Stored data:

>>>

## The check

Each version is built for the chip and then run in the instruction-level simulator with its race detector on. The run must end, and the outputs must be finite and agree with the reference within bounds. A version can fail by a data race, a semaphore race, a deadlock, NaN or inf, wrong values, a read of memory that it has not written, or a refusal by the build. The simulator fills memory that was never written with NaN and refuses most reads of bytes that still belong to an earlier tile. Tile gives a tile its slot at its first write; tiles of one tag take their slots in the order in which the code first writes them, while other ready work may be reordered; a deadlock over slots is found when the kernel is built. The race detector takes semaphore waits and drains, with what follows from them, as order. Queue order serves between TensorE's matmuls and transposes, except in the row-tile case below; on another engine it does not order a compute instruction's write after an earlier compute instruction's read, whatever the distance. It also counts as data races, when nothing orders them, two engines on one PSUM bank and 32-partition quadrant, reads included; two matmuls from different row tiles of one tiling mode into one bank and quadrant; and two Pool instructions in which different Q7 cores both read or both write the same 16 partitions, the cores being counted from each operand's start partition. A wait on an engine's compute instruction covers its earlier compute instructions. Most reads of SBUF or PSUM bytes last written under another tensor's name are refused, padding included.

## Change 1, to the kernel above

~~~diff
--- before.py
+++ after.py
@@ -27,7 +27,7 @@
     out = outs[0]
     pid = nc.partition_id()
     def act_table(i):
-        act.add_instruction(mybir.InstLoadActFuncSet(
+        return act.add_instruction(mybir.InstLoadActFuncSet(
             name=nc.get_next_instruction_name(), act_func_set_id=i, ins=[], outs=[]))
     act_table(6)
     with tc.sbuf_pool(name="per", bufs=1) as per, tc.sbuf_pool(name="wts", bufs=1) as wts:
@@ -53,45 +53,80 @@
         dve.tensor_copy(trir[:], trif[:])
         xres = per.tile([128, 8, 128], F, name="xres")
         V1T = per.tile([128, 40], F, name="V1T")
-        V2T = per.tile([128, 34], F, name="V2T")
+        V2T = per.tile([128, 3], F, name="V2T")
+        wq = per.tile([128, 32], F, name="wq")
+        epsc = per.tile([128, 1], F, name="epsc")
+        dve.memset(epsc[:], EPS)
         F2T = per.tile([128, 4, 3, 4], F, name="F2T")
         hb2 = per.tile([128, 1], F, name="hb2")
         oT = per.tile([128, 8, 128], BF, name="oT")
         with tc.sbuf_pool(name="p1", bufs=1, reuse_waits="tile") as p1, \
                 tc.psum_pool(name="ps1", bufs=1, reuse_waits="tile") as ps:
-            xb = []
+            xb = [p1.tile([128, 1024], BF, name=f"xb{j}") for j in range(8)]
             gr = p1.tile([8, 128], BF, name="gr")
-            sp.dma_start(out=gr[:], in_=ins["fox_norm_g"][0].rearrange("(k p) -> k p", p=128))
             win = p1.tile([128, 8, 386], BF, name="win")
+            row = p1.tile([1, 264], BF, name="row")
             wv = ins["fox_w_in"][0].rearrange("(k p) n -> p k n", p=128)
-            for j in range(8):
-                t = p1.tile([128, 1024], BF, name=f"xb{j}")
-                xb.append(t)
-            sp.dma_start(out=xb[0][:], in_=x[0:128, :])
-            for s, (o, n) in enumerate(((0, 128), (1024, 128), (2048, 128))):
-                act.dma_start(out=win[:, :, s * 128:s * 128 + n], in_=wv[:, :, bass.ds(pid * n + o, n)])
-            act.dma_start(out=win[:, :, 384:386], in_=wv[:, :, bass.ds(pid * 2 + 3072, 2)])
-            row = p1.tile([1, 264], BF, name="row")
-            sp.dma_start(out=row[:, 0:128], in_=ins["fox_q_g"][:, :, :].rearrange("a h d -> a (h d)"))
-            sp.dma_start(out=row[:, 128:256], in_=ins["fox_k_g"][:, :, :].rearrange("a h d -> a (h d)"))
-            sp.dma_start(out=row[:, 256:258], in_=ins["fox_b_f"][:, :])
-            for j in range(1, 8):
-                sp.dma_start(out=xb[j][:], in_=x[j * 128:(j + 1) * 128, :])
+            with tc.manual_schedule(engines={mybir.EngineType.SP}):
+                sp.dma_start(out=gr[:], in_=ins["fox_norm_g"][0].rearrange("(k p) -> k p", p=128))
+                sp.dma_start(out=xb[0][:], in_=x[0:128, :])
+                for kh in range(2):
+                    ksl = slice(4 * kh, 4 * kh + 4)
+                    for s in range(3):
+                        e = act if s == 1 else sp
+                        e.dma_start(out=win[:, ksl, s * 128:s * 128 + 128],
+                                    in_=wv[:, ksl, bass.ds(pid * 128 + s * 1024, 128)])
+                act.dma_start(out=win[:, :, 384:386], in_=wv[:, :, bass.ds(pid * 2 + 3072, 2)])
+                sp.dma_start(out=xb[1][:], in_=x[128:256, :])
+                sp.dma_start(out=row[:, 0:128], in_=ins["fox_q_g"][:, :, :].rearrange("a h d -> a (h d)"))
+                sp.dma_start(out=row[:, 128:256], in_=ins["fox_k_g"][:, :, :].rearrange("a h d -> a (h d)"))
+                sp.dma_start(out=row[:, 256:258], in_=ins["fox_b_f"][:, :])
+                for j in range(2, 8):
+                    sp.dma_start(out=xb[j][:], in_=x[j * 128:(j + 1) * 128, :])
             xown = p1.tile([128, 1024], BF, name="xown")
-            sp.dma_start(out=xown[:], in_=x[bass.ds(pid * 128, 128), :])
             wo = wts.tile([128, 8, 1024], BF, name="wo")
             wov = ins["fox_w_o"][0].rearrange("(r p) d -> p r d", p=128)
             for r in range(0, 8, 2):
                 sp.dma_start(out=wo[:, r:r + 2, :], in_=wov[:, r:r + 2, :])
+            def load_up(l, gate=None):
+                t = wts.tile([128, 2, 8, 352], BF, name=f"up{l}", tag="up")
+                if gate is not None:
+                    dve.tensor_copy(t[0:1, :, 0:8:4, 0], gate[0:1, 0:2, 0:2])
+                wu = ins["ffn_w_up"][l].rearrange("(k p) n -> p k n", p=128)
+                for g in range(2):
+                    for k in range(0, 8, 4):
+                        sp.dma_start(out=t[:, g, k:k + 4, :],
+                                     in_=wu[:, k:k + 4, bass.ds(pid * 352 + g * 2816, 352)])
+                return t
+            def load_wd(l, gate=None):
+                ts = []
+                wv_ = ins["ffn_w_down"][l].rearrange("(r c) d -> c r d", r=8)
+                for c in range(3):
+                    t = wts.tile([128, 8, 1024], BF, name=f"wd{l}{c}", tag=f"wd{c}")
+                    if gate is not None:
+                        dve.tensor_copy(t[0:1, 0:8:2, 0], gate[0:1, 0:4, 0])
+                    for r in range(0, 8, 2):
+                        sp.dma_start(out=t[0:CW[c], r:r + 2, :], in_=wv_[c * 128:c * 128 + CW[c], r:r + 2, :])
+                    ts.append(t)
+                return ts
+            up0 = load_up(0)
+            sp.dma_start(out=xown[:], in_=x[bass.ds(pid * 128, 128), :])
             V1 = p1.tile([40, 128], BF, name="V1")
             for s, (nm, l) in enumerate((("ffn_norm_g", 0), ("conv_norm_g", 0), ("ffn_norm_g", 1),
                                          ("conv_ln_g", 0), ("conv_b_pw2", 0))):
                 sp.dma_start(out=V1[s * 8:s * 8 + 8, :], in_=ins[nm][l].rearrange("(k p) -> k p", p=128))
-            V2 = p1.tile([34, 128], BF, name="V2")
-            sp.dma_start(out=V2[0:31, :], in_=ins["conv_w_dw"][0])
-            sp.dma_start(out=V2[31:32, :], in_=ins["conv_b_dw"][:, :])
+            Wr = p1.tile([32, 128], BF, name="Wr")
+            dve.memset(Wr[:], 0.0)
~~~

<<<

■ What is required:
Line by line, repeat the data exactly.

■ Solution to the exercise:
## The check

Each version is built for the chip and then run in the instruction-level simulator with its race detector on. The run must end, and the outputs must be finite and agree with the reference within bounds. A version can fail by a data race, a semaphore race, a deadlock, NaN or inf, wrong values, a read of memory that it has not written, or a refusal by the build. The simulator fills memory that was never written with NaN and refuses most reads of bytes that still belong to an earlier tile. Tile gives a tile its slot at its first write; tiles of one tag take their slots in the order in which the code first writes them, while other ready work may be reordered; a deadlock over slots is found when the kernel is built. The race detector takes semaphore waits and drains, with what follows from them, as order. Queue order serves between TensorE's matmuls and transposes, except in the row-tile case below; on another engine it does not order a compute instruction's write after an earlier compute instruction's read, whatever the distance. It also counts as data races, when nothing orders them, two engines on one PSUM bank and 32-partition quadrant, reads included; two matmuls from different row tiles of one tiling mode into one bank and quadrant; and two Pool instructions in which different Q7 cores both read or both write the same 16 partitions, the cores being counted from each operand's start partition. A wait on an engine's compute instruction covers its earlier compute instructions. Most reads of SBUF or PSUM bytes last written under another tensor's name are refused, padding included.

## Change 1, to the kernel above

~~~diff
--- before.py
+++ after.py
@@ -27,7 +27,7 @@
     out = outs[0]
     pid = nc.partition_id()
     def act_table(i):
-        act.add_instruction(mybir.InstLoadActFuncSet(
+        return act.add_instruction(mybir.InstLoadActFuncSet(
             name=nc.get_next_instruction_name(), act_func_set_id=i, ins=[], outs=[]))
     act_table(6)
     with tc.sbuf_pool(name="per", bufs=1) as per, tc.sbuf_pool(name="wts", bufs=1) as wts:
@@ -53,45 +53,80 @@
         dve.tensor_copy(trir[:], trif[:])
         xres = per.tile([128, 8, 128], F, name="xres")
         V1T = per.tile([128, 40], F, name="V1T")
-        V2T = per.tile([128, 34], F, name="V2T")
+        V2T = per.tile([128, 3], F, name="V2T")
+        wq = per.tile([128, 32], F, name="wq")
+        epsc = per.tile([128, 1], F, name="epsc")
+        dve.memset(epsc[:], EPS)
         F2T = per.tile([128, 4, 3, 4], F, name="F2T")
         hb2 = per.tile([128, 1], F, name="hb2")
         oT = per.tile([128, 8, 128], BF, name="oT")
         with tc.sbuf_pool(name="p1", bufs=1, reuse_waits="tile") as p1, \
                 tc.psum_pool(name="ps1", bufs=1, reuse_waits="tile") as ps:
-            xb = []
+            xb = [p1.tile([128, 1024], BF, name=f"xb{j}") for j in range(8)]
             gr = p1.tile([8, 128], BF, name="gr")
-            sp.dma_start(out=gr[:], in_=ins["fox_norm_g"][0].rearrange("(k p) -> k p", p=128))
             win = p1.tile([128, 8, 386], BF, name="win")
+            row = p1.tile([1, 264], BF, name="row")
             wv = ins["fox_w_in"][0].rearrange("(k p) n -> p k n", p=128)
-            for j in range(8):
-                t = p1.tile([128, 1024], BF, name=f"xb{j}")
-                xb.append(t)
-            sp.dma_start(out=xb[0][:], in_=x[0:128, :])
-            for s, (o, n) in enumerate(((0, 128), (1024, 128), (2048, 128))):
-                act.dma_start(out=win[:, :, s * 128:s * 128 + n], in_=wv[:, :, bass.ds(pid * n + o, n)])
-            act.dma_start(out=win[:, :, 384:386], in_=wv[:, :, bass.ds(pid * 2 + 3072, 2)])
-            row = p1.tile([1, 264], BF, name="row")
-            sp.dma_start(out=row[:, 0:128], in_=ins["fox_q_g"][:, :, :].rearrange("a h d -> a (h d)"))
-            sp.dma_start(out=row[:, 128:256], in_=ins["fox_k_g"][:, :, :].rearrange("a h d -> a (h d)"))
-            sp.dma_start(out=row[:, 256:258], in_=ins["fox_b_f"][:, :])
-            for j in range(1, 8):
-                sp.dma_start(out=xb[j][:], in_=x[j * 128:(j + 1) * 128, :])
+            with tc.manual_schedule(engines={mybir.EngineType.SP}):
+                sp.dma_start(out=gr[:], in_=ins["fox_norm_g"][0].rearrange("(k p) -> k p", p=128))
+                sp.dma_start(out=xb[0][:], in_=x[0:128, :])
+                for kh in range(2):
+                    ksl = slice(4 * kh, 4 * kh + 4)
+                    for s in range(3):
+                        e = act if s == 1 else sp
+                        e.dma_start(out=win[:, ksl, s * 128:s * 128 + 128],
+                                    in_=wv[:, ksl, bass.ds(pid * 128 + s * 1024, 128)])
+                act.dma_start(out=win[:, :, 384:386], in_=wv[:, :, bass.ds(pid * 2 + 3072, 2)])
+                sp.dma_start(out=xb[1][:], in_=x[128:256, :])
+                sp.dma_start(out=row[:, 0:128], in_=ins["fox_q_g"][:, :, :].rearrange("a h d -> a (h d)"))
+                sp.dma_start(out=row[:, 128:256], in_=ins["fox_k_g"][:, :, :].rearrange("a h d -> a (h d)"))
+                sp.dma_start(out=row[:, 256:258], in_=ins["fox_b_f"][:, :])
+                for j in range(2, 8):
+                    sp.dma_start(out=xb[j][:], in_=x[j * 128:(j + 1) * 128, :])
             xown = p1.tile([128, 1024], BF, name="xown")
-            sp.dma_start(out=xown[:], in_=x[bass.ds(pid * 128, 128), :])
             wo = wts.tile([128, 8, 1024], BF, name="wo")
             wov = ins["fox_w_o"][0].rearrange("(r p) d -> p r d", p=128)
             for r in range(0, 8, 2):
                 sp.dma_start(out=wo[:, r:r + 2, :], in_=wov[:, r:r + 2, :])
+            def load_up(l, gate=None):
+                t = wts.tile([128, 2, 8, 352], BF, name=f"up{l}", tag="up")
+                if gate is not None:
+                    dve.tensor_copy(t[0:1, :, 0:8:4, 0], gate[0:1, 0:2, 0:2])
+                wu = ins["ffn_w_up"][l].rearrange("(k p) n -> p k n", p=128)
+                for g in range(2):
+                    for k in range(0, 8, 4):
+                        sp.dma_start(out=t[:, g, k:k + 4, :],
+                                     in_=wu[:, k:k + 4, bass.ds(pid * 352 + g * 2816, 352)])
+                return t
+            def load_wd(l, gate=None):
+                ts = []
+                wv_ = ins["ffn_w_down"][l].rearrange("(r c) d -> c r d", r=8)
+                for c in range(3):
+                    t = wts.tile([128, 8, 1024], BF, name=f"wd{l}{c}", tag=f"wd{c}")
+                    if gate is not None:
+                        dve.tensor_copy(t[0:1, 0:8:2, 0], gate[0:1, 0:4, 0])
+                    for r in range(0, 8, 2):
+                        sp.dma_start(out=t[0:CW[c], r:r + 2, :], in_=wv_[c * 128:c * 128 + CW[c], r:r + 2, :])
+                    ts.append(t)
+                return ts
+            up0 = load_up(0)
+            sp.dma_start(out=xown[:], in_=x[bass.ds(pid * 128, 128), :])
             V1 = p1.tile([40, 128], BF, name="V1")
             for s, (nm, l) in enumerate((("ffn_norm_g", 0), ("conv_norm_g", 0), ("ffn_norm_g", 1),
                                          ("conv_ln_g", 0), ("conv_b_pw2", 0))):
                 sp.dma_start(out=V1[s * 8:s * 8 + 8, :], in_=ins[nm][l].rearrange("(k p) -> k p", p=128))
-            V2 = p1.tile([34, 128], BF, name="V2")
-            sp.dma_start(out=V2[0:31, :], in_=ins["conv_w_dw"][0])
-            sp.dma_start(out=V2[31:32, :], in_=ins["conv_b_dw"][:, :])
+            Wr = p1.tile([32, 128], BF, name="Wr")
+            dve.memset(Wr[:], 0.0)
~~~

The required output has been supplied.